* [Data]
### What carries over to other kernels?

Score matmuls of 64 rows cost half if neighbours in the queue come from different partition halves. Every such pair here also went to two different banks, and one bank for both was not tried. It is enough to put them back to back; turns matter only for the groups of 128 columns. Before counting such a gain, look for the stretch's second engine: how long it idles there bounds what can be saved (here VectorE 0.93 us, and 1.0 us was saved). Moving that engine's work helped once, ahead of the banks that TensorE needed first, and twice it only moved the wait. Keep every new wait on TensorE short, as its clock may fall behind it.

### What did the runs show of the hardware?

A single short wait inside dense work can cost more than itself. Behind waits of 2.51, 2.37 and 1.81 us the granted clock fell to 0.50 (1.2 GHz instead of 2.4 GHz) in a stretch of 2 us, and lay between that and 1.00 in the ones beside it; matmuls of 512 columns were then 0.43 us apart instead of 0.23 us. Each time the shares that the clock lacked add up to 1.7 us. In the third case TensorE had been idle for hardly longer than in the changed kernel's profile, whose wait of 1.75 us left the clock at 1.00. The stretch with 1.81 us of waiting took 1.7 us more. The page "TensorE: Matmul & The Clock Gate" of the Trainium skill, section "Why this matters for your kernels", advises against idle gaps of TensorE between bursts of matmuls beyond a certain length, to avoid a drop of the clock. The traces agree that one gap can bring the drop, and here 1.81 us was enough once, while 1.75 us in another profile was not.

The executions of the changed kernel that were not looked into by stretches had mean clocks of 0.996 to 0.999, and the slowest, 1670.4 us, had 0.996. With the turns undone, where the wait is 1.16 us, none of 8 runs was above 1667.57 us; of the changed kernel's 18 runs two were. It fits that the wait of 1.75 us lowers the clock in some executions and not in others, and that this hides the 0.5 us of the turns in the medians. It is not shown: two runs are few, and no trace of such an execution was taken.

* [Activity]
Please output exactly the lines between the one holding "Score matmuls of" and the one holding "### What did the runs show of the hardware?" in the records above, inclusive, and nothing more.

* [Output]
Score matmuls of 64 rows cost half if neighbours in the queue come from different partition halves. Every such pair here also went to two different banks, and one bank for both was not tried. It is enough to put them back to back; turns matter only for the groups of 128 columns. Before counting such a gain, look for the stretch's second engine: how long it idles there bounds what can be saved (here VectorE 0.93 us, and 1.0 us was saved). Moving that engine's work helped once, ahead of the banks that TensorE needed first, and twice it only moved the wait. Keep every new wait on TensorE short, as its clock may fall behind it.

### What did the runs show of the hardware?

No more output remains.